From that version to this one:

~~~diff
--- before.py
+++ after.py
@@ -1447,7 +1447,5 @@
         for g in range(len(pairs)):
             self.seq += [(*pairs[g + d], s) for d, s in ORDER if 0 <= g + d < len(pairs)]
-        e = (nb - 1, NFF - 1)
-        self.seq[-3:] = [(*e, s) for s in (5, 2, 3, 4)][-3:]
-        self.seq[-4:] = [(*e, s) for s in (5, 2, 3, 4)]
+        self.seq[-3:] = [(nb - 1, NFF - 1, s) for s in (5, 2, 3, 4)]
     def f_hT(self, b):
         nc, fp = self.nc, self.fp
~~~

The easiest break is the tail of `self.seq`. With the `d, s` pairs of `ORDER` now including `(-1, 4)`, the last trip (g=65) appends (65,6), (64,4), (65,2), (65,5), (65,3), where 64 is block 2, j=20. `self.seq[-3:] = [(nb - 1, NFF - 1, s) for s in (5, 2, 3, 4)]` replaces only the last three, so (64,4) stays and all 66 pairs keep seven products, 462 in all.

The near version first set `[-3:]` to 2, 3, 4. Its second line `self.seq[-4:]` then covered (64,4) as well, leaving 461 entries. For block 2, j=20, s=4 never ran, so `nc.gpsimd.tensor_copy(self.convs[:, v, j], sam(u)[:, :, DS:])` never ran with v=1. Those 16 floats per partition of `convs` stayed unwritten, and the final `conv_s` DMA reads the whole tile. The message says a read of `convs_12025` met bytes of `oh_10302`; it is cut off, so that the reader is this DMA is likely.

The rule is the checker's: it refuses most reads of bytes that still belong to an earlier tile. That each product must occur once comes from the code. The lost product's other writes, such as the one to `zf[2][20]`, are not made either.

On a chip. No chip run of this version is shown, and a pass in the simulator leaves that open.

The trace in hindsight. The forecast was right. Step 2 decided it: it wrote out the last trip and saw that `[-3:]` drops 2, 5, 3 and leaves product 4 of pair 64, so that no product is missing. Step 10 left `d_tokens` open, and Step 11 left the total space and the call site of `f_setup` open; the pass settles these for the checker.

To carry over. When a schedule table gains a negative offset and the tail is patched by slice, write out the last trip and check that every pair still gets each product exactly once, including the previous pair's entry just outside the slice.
* * *
- **EXERCISE GOAL**:
Reproduce every line above containing "once".

- **FINISHED TASK**:
The rule is the checker's: it refuses most reads of bytes that still belong to an earlier tile. That each product must occur once comes from the code. The lost product's other writes, such as the one to `zf[2][20]`, are not made either.
To carry over. When a schedule table gains a negative offset and the tail is patched by slice, write out the last trip and check that every pair still gets each product exactly once, including the previous pair's entry just outside the slice.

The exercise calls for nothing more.